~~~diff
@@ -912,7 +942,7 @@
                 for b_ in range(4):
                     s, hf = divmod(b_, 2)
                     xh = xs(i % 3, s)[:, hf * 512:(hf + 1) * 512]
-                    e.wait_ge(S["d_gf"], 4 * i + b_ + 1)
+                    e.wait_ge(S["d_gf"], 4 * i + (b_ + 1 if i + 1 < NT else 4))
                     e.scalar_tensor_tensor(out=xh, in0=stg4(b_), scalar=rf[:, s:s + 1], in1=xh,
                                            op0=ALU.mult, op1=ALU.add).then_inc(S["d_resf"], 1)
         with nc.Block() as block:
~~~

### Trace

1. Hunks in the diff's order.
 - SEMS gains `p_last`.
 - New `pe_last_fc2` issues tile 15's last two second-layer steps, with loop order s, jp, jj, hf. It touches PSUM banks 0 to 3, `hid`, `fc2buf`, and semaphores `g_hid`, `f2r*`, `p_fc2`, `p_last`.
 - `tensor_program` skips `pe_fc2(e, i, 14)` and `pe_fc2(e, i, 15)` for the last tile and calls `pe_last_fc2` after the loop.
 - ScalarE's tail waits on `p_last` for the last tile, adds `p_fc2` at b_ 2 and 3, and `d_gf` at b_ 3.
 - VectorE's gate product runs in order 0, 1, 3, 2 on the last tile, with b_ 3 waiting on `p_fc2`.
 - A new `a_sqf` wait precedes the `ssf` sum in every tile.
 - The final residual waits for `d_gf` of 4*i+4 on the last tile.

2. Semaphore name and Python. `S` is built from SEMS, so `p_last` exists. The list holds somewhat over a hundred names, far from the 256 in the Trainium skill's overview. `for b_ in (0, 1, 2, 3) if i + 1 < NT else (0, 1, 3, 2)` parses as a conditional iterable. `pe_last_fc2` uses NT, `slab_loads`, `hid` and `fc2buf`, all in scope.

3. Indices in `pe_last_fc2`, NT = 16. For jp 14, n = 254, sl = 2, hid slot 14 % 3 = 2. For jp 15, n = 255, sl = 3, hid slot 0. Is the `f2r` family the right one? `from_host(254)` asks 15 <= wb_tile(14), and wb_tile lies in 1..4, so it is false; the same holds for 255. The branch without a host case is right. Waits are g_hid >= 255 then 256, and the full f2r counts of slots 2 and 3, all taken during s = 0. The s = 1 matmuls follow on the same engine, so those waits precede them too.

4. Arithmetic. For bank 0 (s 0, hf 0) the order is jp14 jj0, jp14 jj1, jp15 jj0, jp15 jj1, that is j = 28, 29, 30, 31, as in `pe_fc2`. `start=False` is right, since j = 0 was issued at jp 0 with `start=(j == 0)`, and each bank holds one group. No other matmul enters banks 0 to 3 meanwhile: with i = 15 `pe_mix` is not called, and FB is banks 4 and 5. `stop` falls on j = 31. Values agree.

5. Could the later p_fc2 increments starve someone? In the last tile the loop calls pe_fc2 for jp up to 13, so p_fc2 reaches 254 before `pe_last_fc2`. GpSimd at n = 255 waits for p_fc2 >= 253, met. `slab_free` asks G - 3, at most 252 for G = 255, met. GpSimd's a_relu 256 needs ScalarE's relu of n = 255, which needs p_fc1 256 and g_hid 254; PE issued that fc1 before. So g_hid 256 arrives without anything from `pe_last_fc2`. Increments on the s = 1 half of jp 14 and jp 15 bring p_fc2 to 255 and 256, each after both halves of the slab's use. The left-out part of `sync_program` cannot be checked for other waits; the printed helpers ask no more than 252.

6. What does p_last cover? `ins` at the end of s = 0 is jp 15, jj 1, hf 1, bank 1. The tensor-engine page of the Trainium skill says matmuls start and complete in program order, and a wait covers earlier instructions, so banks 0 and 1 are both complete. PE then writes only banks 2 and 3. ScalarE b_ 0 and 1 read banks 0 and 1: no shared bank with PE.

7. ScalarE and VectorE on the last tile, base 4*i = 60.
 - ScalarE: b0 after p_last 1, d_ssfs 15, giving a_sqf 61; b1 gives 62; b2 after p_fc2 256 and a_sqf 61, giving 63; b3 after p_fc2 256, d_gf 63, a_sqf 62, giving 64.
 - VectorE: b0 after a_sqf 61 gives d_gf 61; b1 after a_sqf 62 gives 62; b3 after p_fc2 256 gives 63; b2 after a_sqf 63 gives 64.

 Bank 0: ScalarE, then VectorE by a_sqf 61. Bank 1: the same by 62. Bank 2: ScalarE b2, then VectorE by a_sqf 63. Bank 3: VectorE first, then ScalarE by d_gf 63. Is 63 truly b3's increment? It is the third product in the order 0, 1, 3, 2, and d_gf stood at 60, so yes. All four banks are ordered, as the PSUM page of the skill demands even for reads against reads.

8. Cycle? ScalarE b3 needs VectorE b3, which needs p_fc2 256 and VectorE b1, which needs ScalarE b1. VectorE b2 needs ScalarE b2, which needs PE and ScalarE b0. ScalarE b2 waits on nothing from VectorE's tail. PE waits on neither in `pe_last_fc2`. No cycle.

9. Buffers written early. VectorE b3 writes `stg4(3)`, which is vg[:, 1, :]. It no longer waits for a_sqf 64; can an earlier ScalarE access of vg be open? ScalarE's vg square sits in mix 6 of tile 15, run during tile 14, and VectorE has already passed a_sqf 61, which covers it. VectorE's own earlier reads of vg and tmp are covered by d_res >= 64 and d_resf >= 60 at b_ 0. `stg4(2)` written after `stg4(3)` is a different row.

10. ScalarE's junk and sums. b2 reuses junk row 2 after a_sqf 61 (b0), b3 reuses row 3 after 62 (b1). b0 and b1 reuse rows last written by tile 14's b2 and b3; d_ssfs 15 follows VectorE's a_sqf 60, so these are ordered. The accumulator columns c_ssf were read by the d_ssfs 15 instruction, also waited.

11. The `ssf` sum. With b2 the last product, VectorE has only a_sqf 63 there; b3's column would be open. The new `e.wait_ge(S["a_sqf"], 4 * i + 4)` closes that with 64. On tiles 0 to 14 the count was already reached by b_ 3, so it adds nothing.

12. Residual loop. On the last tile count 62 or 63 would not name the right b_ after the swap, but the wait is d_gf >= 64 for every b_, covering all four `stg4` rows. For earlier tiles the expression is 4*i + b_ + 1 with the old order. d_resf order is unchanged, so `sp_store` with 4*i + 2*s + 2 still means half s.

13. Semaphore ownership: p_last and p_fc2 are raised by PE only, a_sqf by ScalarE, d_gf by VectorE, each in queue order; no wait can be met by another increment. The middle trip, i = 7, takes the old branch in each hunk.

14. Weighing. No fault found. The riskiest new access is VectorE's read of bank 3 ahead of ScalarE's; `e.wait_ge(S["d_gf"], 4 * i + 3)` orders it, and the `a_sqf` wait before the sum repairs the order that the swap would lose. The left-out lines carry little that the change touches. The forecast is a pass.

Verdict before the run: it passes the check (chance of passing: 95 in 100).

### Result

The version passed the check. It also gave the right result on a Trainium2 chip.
·····
Which lines run from the first of the listing to the line containing "- The final"? Reproduce those exactly, both ends included.

~~~diff
@@ -912,7 +942,7 @@
                 for b_ in range(4):
                     s, hf = divmod(b_, 2)
                     xh = xs(i % 3, s)[:, hf * 512:(hf + 1) * 512]
-                    e.wait_ge(S["d_gf"], 4 * i + b_ + 1)
+                    e.wait_ge(S["d_gf"], 4 * i + (b_ + 1 if i + 1 < NT else 4))
                     e.scalar_tensor_tensor(out=xh, in0=stg4(b_), scalar=rf[:, s:s + 1], in1=xh,
                                            op0=ALU.mult, op1=ALU.add).then_inc(S["d_resf"], 1)
         with nc.Block() as block:
~~~

### Trace

1. Hunks in the diff's order.
 - SEMS gains `p_last`.
 - New `pe_last_fc2` issues tile 15's last two second-layer steps, with loop order s, jp, jj, hf. It touches PSUM banks 0 to 3, `hid`, `fc2buf`, and semaphores `g_hid`, `f2r*`, `p_fc2`, `p_last`.
 - `tensor_program` skips `pe_fc2(e, i, 14)` and `pe_fc2(e, i, 15)` for the last tile and calls `pe_last_fc2` after the loop.
 - ScalarE's tail waits on `p_last` for the last tile, adds `p_fc2` at b_ 2 and 3, and `d_gf` at b_ 3.
 - VectorE's gate product runs in order 0, 1, 3, 2 on the last tile, with b_ 3 waiting on `p_fc2`.
 - A new `a_sqf` wait precedes the `ssf` sum in every tile.
 - The final residual waits for `d_gf` of 4*i+4 on the last tile.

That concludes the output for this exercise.